Exactly as written, give back every record below.

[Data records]
+ + + + +

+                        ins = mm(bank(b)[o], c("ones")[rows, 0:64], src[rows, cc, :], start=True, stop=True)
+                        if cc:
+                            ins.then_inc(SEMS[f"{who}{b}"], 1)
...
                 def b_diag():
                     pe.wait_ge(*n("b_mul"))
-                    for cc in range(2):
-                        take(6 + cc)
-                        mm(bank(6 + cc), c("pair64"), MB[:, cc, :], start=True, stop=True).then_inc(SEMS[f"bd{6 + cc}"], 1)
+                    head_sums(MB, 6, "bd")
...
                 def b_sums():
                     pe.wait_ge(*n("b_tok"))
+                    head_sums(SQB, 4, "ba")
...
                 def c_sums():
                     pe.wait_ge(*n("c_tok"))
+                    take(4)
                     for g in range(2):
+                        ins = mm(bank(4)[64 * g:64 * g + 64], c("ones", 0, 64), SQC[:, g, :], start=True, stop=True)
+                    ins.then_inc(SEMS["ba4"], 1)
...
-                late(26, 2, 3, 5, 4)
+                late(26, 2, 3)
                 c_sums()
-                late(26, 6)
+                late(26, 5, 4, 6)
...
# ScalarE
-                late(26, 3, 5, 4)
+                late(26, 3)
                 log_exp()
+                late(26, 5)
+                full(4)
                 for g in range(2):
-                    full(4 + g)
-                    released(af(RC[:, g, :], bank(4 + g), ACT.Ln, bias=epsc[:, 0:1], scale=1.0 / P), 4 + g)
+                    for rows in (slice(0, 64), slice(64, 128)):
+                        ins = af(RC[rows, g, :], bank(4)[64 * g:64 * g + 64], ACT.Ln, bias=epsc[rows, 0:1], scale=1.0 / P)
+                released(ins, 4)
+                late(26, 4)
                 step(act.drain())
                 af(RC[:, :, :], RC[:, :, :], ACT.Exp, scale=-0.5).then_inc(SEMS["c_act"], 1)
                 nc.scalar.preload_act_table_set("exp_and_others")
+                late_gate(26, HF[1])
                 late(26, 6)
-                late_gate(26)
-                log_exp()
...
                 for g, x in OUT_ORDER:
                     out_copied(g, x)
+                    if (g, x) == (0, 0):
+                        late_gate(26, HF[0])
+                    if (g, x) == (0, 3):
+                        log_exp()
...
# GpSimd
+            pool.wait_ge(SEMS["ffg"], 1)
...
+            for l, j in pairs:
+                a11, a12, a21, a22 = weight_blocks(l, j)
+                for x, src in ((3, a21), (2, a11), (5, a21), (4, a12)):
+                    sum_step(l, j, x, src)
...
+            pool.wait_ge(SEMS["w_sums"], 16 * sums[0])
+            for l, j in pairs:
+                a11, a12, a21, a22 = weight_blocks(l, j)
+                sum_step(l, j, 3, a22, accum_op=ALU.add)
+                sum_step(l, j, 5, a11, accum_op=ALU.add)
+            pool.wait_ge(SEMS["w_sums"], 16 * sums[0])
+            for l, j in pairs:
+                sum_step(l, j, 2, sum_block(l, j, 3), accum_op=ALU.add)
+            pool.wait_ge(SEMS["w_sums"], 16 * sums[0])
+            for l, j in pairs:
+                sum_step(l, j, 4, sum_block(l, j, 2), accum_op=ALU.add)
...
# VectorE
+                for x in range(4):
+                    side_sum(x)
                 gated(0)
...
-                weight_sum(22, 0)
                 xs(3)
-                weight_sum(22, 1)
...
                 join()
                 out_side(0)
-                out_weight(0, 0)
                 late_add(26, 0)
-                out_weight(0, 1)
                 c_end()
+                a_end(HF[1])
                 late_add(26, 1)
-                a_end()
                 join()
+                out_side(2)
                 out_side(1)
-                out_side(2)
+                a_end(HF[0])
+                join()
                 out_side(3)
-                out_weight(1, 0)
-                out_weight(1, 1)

+ + + + +

# EXERCISE SOLUTION:
+                        ins = mm(bank(b)[o], c("ones")[rows, 0:64], src[rows, cc, :], start=True, stop=True)
+                        if cc:
+                            ins.then_inc(SEMS[f"{who}{b}"], 1)
...
                 def b_diag():
                     pe.wait_ge(*n("b_mul"))
-                    for cc in range(2):
-                        take(6 + cc)
-                        mm(bank(6 + cc), c("pair64"), MB[:, cc, :], start=True, stop=True).then_inc(SEMS[f"bd{6 + cc}"], 1)
+                    head_sums(MB, 6, "bd")
...
                 def b_sums():
                     pe.wait_ge(*n("b_tok"))
+                    head_sums(SQB, 4, "ba")
...
                 def c_sums():
                     pe.wait_ge(*n("c_tok"))
+                    take(4)
                     for g in range(2):
+                        ins = mm(bank(4)[64 * g:64 * g + 64], c("ones", 0, 64), SQC[:, g, :], start=True, stop=True)
+                    ins.then_inc(SEMS["ba4"], 1)
...
-                late(26, 2, 3, 5, 4)
+                late(26, 2, 3)
                 c_sums()
-                late(26, 6)
+                late(26, 5, 4, 6)
...
# ScalarE
-                late(26, 3, 5, 4)
+                late(26, 3)
                 log_exp()
+                late(26, 5)
+                full(4)
                 for g in range(2):
-                    full(4 + g)
-                    released(af(RC[:, g, :], bank(4 + g), ACT.Ln, bias=epsc[:, 0:1], scale=1.0 / P), 4 + g)
+                    for rows in (slice(0, 64), slice(64, 128)):
+                        ins = af(RC[rows, g, :], bank(4)[64 * g:64 * g + 64], ACT.Ln, bias=epsc[rows, 0:1], scale=1.0 / P)
+                released(ins, 4)
+                late(26, 4)
                 step(act.drain())
                 af(RC[:, :, :], RC[:, :, :], ACT.Exp, scale=-0.5).then_inc(SEMS["c_act"], 1)
                 nc.scalar.preload_act_table_set("exp_and_others")
+                late_gate(26, HF[1])
                 late(26, 6)
-                late_gate(26)
-                log_exp()
...
                 for g, x in OUT_ORDER:
                     out_copied(g, x)
+                    if (g, x) == (0, 0):
+                        late_gate(26, HF[0])
+                    if (g, x) == (0, 3):
+                        log_exp()
...
# GpSimd
+            pool.wait_ge(SEMS["ffg"], 1)
...
+            for l, j in pairs:
+                a11, a12, a21, a22 = weight_blocks(l, j)
+                for x, src in ((3, a21), (2, a11), (5, a21), (4, a12)):
+                    sum_step(l, j, x, src)
...
+            pool.wait_ge(SEMS["w_sums"], 16 * sums[0])
+            for l, j in pairs:
+                a11, a12, a21, a22 = weight_blocks(l, j)
+                sum_step(l, j, 3, a22, accum_op=ALU.add)
+                sum_step(l, j, 5, a11, accum_op=ALU.add)
+            pool.wait_ge(SEMS["w_sums"], 16 * sums[0])
+            for l, j in pairs:
+                sum_step(l, j, 2, sum_block(l, j, 3), accum_op=ALU.add)
+            pool.wait_ge(SEMS["w_sums"], 16 * sums[0])
+            for l, j in pairs:
+                sum_step(l, j, 4, sum_block(l, j, 2), accum_op=ALU.add)
...
# VectorE
+                for x in range(4):
+                    side_sum(x)
                 gated(0)
...
-                weight_sum(22, 0)
                 xs(3)
-                weight_sum(22, 1)
...
                 join()
                 out_side(0)
-                out_weight(0, 0)
                 late_add(26, 0)
-                out_weight(0, 1)
                 c_end()
+                a_end(HF[1])
                 late_add(26, 1)
-                a_end()
                 join()
+                out_side(2)
                 out_side(1)
-                out_side(2)
+                a_end(HF[0])
+                join()
                 out_side(3)
-                out_weight(1, 0)
-                out_weight(1, 1)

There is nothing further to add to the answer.